▶ **Entries supplied**:
◆ ◆ ◆

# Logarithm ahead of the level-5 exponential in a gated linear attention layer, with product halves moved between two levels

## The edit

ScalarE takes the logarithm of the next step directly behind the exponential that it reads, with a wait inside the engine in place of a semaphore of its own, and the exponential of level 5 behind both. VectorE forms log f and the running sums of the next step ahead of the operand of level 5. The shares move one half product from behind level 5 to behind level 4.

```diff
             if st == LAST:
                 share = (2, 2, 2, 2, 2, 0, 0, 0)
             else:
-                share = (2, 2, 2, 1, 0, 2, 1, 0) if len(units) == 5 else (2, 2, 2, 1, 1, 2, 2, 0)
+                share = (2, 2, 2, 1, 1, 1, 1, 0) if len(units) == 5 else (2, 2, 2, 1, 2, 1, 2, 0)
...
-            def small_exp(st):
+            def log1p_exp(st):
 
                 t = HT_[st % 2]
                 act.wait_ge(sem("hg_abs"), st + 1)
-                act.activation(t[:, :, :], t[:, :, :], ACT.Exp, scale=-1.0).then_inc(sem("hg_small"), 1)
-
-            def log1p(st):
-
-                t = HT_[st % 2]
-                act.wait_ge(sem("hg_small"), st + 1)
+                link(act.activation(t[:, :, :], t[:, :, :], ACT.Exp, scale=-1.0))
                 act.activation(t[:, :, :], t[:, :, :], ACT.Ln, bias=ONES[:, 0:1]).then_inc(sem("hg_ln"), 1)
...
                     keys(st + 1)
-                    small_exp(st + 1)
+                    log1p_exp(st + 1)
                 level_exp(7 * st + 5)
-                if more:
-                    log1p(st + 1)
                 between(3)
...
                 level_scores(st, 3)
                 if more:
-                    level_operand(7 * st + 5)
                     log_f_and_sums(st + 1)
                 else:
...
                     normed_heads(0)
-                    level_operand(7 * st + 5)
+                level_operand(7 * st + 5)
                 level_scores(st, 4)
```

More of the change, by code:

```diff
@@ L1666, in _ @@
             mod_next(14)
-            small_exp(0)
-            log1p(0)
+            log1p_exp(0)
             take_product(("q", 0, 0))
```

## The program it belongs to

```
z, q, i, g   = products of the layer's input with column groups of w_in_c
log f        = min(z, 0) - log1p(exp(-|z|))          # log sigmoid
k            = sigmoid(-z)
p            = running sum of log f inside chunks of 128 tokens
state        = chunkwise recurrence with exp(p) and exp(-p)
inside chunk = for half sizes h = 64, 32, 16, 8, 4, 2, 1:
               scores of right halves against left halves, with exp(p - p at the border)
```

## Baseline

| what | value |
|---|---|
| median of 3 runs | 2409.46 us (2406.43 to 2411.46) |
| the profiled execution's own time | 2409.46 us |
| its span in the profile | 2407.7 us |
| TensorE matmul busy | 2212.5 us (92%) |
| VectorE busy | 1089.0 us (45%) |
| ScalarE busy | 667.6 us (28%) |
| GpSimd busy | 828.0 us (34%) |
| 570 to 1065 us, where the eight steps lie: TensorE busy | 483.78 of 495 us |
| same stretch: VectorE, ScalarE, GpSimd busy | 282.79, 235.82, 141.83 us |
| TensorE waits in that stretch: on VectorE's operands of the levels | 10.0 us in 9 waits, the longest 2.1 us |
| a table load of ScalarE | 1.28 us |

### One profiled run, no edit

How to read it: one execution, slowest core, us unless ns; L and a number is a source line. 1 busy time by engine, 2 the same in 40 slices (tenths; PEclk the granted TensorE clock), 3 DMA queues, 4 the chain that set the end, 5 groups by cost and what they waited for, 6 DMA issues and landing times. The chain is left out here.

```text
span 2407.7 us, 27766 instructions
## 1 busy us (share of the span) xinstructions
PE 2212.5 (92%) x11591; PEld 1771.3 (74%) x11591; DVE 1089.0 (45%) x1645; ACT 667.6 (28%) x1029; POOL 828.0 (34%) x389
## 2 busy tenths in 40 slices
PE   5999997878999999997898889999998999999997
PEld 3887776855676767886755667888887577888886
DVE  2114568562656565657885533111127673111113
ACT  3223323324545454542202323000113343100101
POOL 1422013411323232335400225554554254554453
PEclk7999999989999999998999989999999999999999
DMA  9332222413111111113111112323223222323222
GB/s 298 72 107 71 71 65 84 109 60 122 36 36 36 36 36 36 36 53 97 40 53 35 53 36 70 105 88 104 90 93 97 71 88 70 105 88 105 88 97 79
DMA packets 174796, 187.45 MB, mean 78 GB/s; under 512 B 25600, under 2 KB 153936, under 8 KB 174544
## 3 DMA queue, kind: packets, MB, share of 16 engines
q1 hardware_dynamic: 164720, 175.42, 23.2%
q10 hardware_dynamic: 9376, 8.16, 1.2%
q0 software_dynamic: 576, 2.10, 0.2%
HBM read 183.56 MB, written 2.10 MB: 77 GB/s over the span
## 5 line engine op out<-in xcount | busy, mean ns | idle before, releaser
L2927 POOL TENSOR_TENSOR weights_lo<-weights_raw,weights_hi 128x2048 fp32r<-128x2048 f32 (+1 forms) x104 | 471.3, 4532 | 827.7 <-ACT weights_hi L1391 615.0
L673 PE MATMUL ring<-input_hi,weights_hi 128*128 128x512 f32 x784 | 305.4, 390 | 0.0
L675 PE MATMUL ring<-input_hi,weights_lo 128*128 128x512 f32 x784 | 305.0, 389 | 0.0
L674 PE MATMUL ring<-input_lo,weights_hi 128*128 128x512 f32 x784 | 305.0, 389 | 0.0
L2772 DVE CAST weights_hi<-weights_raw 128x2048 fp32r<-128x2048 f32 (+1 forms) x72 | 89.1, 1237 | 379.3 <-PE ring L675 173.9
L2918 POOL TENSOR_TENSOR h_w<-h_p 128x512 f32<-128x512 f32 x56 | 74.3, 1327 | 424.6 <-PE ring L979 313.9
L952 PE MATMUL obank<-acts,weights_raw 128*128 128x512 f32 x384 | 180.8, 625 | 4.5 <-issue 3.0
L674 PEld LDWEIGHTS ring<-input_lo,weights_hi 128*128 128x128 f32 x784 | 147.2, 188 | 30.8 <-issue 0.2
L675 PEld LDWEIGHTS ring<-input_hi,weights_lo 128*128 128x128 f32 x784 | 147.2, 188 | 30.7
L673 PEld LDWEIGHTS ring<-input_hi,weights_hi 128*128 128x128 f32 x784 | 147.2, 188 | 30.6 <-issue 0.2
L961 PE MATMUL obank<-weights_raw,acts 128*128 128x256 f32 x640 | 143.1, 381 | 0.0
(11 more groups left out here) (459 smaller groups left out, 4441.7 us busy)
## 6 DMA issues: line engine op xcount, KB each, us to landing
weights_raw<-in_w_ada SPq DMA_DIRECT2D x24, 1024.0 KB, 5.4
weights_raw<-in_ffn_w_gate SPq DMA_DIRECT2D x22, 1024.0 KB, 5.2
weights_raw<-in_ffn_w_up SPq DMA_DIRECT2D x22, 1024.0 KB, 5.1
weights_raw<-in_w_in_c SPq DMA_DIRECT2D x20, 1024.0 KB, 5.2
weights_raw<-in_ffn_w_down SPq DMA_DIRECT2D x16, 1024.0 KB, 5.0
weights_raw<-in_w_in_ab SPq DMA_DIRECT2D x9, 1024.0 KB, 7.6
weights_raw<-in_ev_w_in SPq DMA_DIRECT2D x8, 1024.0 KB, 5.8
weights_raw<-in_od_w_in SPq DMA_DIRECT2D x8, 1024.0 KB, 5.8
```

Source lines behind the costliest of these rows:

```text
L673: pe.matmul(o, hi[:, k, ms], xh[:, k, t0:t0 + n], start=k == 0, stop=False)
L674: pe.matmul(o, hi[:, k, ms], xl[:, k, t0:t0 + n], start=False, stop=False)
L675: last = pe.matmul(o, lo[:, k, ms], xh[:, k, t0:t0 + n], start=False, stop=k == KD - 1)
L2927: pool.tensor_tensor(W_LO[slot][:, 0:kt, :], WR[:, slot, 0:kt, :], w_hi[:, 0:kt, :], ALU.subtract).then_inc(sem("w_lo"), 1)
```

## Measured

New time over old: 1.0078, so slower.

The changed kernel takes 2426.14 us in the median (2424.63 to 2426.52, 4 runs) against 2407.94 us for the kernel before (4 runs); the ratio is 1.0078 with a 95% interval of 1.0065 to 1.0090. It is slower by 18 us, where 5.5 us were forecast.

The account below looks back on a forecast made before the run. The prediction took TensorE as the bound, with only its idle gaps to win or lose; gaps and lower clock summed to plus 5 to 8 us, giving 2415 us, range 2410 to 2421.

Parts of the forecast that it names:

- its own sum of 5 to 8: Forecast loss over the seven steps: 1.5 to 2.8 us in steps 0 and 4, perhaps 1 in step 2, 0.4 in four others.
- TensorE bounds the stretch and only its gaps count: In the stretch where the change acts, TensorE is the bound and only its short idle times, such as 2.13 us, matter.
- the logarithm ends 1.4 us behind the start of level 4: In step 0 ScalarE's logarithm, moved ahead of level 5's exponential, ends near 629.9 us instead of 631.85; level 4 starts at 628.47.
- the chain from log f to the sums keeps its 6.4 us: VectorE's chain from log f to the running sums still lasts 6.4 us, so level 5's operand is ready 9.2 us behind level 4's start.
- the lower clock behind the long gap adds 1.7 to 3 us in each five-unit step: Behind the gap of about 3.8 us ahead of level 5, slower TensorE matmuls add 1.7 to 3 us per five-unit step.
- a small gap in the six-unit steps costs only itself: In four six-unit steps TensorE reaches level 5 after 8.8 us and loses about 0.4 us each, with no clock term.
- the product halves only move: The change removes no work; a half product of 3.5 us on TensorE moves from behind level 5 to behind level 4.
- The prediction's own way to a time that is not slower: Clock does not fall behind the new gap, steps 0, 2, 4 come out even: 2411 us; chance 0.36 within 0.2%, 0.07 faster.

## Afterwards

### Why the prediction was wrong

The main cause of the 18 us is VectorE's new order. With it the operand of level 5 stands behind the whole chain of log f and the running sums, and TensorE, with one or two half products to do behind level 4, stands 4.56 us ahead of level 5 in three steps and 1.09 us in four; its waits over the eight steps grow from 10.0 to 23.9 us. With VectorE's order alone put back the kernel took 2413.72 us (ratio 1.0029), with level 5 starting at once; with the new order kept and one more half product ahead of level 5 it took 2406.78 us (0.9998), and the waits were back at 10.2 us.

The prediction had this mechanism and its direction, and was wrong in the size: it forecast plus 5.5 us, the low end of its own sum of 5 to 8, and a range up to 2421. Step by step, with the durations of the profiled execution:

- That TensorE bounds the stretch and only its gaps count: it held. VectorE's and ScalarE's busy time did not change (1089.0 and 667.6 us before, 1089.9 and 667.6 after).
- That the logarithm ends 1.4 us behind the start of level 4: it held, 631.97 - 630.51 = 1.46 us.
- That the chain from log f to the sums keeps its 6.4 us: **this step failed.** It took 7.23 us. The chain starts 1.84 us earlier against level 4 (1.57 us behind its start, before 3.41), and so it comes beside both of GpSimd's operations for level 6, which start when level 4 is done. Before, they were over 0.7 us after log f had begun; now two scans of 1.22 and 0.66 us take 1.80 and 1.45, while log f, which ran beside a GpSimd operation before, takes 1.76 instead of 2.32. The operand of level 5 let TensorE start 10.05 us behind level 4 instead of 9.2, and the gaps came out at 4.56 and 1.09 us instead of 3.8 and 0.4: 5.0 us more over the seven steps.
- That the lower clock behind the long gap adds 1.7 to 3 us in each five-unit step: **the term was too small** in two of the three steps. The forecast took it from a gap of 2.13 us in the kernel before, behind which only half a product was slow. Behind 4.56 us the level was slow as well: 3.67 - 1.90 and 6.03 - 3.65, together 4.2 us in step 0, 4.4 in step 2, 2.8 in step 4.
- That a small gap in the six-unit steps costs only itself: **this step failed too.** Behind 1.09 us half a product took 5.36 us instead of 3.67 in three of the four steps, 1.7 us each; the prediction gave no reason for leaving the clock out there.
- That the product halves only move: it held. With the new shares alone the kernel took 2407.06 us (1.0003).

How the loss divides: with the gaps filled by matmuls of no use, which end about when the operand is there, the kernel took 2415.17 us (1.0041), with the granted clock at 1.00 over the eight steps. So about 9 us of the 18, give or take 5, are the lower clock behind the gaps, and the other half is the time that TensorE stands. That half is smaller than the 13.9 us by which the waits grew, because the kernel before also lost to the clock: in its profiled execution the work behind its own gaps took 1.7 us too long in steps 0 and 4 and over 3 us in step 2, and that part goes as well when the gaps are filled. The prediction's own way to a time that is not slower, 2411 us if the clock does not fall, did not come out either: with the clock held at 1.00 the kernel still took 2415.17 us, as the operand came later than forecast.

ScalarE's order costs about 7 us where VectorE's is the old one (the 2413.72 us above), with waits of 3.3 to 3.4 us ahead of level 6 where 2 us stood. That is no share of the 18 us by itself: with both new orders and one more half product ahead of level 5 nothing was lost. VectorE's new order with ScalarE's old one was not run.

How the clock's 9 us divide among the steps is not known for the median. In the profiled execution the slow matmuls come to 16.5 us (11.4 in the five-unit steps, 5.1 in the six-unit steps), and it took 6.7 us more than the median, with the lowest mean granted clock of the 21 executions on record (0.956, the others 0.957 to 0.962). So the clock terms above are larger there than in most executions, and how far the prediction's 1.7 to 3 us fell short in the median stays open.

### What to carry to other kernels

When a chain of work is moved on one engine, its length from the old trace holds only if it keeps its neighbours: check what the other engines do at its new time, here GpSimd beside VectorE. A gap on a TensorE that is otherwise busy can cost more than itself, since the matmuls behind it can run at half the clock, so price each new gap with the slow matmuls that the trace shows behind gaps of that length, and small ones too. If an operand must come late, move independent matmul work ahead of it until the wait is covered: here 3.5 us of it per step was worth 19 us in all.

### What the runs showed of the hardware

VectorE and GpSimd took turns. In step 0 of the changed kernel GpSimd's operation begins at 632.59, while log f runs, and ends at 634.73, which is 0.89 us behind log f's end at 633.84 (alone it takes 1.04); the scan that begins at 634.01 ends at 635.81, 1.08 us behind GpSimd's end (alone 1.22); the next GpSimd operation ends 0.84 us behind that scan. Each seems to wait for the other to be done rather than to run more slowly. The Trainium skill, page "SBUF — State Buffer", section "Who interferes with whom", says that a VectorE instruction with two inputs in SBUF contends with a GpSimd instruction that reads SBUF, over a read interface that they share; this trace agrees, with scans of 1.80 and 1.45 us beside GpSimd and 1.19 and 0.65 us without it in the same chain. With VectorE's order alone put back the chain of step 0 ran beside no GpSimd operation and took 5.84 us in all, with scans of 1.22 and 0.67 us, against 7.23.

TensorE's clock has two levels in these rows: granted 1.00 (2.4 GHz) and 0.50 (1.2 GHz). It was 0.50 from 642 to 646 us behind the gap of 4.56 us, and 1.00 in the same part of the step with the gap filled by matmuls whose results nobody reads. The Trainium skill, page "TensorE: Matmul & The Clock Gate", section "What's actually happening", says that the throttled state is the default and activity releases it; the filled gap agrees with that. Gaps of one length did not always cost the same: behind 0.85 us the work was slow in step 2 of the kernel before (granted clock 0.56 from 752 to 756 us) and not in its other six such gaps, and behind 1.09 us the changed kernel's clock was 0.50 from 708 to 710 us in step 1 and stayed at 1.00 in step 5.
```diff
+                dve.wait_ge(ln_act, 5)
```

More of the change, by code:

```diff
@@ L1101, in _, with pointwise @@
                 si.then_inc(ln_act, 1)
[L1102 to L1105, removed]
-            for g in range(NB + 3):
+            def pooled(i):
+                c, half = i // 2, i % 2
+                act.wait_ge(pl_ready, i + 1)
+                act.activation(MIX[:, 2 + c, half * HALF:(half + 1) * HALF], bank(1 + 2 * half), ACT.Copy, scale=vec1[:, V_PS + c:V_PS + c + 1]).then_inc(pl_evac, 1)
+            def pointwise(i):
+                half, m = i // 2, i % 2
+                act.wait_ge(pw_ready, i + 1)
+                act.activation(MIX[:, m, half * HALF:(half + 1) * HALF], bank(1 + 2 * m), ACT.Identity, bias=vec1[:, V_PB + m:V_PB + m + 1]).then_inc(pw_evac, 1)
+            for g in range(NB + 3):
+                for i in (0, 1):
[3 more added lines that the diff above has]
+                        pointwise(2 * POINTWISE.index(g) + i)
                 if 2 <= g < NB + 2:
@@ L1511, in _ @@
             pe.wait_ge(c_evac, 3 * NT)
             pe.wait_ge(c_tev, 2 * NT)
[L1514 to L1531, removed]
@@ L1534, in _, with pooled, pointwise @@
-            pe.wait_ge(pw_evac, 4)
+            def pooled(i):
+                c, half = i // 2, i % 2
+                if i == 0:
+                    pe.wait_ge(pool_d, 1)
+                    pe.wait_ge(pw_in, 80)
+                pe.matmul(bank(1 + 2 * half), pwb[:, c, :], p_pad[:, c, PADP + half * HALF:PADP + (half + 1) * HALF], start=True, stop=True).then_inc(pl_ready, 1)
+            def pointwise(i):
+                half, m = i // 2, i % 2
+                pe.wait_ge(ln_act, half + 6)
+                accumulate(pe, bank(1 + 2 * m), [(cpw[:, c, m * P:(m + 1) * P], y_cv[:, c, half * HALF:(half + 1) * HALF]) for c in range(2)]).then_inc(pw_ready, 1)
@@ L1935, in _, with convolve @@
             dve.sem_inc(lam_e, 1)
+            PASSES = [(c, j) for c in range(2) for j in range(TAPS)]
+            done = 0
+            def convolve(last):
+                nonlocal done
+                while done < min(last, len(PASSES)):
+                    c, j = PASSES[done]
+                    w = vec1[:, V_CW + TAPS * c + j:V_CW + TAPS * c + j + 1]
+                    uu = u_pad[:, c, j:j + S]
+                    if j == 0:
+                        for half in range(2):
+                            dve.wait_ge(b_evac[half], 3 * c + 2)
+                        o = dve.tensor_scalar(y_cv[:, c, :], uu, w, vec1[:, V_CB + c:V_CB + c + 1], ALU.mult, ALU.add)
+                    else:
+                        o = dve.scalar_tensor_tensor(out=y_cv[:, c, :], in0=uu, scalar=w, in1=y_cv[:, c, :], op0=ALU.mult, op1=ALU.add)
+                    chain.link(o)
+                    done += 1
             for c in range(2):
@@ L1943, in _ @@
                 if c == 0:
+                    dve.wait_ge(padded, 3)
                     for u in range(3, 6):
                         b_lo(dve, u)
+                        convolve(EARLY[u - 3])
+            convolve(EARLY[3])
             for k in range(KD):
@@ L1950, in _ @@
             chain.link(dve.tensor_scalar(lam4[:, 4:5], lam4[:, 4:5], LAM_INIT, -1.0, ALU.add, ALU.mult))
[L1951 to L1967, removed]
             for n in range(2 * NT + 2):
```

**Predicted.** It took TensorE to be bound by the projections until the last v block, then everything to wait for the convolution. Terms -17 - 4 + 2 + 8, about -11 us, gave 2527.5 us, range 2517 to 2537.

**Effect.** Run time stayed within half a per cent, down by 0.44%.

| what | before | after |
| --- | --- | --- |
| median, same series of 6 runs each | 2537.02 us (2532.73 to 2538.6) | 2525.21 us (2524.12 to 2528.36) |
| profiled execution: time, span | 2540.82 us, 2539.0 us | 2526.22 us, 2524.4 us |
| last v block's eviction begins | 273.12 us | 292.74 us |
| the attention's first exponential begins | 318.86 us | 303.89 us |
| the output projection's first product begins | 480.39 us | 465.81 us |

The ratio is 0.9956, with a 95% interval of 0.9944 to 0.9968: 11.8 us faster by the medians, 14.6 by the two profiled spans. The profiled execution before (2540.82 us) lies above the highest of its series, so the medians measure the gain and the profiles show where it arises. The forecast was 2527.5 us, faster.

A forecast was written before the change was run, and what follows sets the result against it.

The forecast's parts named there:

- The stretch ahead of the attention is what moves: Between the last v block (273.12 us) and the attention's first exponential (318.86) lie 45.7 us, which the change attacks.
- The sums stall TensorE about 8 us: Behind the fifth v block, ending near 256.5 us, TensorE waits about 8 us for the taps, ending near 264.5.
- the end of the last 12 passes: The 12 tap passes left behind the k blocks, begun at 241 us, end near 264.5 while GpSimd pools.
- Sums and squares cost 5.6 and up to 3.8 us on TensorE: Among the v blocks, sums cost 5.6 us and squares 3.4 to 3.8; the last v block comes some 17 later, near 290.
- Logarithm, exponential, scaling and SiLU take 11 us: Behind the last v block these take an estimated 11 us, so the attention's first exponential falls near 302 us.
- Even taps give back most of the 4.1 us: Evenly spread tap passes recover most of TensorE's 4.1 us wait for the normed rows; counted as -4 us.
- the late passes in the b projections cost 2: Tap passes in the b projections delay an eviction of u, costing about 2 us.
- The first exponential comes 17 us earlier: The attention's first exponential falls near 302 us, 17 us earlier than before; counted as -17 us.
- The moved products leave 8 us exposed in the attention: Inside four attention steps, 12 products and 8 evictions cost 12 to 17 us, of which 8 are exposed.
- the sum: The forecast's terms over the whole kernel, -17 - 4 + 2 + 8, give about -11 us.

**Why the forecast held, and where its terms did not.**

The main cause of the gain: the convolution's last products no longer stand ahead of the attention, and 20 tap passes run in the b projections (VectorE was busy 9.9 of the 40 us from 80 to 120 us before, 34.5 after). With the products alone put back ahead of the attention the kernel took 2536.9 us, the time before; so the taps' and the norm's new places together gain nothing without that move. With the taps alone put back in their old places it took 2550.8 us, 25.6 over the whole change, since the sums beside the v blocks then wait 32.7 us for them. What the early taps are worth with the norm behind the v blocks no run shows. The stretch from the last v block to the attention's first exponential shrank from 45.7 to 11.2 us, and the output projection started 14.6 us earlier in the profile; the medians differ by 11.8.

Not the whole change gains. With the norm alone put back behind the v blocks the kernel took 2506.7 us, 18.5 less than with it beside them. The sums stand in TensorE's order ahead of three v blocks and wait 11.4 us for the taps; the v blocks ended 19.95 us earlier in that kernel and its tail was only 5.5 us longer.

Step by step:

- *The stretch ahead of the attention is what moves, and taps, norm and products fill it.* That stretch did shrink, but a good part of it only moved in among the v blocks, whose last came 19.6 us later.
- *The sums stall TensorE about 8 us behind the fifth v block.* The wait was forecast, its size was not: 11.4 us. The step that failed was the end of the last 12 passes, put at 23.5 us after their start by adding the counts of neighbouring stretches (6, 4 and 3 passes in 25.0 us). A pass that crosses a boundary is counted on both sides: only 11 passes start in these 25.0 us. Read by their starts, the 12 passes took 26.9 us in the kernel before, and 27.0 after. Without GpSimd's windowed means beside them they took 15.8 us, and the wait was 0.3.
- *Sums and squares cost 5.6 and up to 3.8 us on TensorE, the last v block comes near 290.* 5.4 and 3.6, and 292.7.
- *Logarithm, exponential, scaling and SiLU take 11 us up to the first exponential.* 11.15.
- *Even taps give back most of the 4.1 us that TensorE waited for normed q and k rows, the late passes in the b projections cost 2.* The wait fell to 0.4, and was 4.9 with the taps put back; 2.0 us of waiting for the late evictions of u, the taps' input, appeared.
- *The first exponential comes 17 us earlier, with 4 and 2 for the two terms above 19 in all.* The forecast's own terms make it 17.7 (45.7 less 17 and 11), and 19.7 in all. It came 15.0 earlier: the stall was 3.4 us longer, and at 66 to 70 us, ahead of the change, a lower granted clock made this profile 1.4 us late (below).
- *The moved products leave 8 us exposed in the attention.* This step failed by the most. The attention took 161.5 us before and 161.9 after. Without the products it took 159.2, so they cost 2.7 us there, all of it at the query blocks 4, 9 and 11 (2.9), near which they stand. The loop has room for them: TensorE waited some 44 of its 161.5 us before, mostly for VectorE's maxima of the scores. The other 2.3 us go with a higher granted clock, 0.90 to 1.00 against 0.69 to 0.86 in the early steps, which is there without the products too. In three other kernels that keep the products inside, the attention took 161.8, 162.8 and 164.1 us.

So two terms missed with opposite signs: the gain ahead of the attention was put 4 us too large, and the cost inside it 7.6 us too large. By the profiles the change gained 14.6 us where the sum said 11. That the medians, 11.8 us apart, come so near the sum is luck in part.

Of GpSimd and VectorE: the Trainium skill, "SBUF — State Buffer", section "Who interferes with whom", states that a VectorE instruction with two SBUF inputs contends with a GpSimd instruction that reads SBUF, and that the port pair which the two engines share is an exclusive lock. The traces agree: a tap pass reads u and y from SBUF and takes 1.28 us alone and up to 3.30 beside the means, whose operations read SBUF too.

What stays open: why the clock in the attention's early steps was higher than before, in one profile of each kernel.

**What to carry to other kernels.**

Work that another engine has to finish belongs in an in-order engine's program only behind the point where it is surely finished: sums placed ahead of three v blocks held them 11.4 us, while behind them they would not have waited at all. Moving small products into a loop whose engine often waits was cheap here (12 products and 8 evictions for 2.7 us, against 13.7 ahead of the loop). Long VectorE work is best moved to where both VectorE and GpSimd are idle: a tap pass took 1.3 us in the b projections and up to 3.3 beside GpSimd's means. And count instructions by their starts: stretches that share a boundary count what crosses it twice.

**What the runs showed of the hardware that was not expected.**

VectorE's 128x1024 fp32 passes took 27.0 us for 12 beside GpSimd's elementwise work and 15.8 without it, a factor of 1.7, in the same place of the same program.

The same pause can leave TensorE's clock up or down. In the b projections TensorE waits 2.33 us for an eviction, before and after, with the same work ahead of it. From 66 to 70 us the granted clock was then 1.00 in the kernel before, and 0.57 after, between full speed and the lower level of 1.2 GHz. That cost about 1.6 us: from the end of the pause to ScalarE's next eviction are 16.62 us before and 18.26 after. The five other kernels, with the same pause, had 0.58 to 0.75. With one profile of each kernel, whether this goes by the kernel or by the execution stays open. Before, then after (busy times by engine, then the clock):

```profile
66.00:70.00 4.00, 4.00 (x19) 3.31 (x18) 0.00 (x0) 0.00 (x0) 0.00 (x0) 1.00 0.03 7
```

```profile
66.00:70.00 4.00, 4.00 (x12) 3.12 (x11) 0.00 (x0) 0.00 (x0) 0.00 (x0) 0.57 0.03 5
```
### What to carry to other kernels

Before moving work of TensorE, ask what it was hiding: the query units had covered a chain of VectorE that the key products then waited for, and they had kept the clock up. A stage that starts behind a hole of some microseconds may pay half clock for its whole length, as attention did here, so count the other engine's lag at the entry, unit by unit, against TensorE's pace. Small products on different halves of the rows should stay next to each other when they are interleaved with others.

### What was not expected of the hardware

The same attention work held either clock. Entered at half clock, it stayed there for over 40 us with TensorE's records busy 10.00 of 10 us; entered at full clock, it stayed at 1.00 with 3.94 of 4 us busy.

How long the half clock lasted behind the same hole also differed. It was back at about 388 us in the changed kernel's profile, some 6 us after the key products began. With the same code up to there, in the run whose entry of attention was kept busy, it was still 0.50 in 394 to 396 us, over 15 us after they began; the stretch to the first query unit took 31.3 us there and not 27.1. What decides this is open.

◆ ◆ ◆

▶ **What is needed**:
Wherever the word "convolution" appears in the listing, copy the line that holds it.

▶ **Output for this task**:
**Predicted.** It took TensorE to be bound by the projections until the last v block, then everything to wait for the convolution. Terms -17 - 4 + 2 + 8, about -11 us, gave 2527.5 us, range 2517 to 2537.
The main cause of the gain: the convolution's last products no longer stand ahead of the attention, and 20 tap passes run in the b projections (VectorE was busy 9.9 of the 40 us from 80 to 120 us before, 34.5 after). With the products alone put back ahead of the attention the kernel took 2536.9 us, the time before; so the taps' and the norm's new places together gain nothing without that move. With the taps alone put back in their old places it took 2550.8 us, 25.6 over the whole change, since the sums beside the v blocks then wait 32.7 us for them. What the early taps are worth with the norm behind the v blocks no run shows. The stretch from the last v block to the attention's first exponential shrank from 45.7 to 11.2 us, and the output projection started 14.6 us earlier in the profile; the medians differ by 11.8.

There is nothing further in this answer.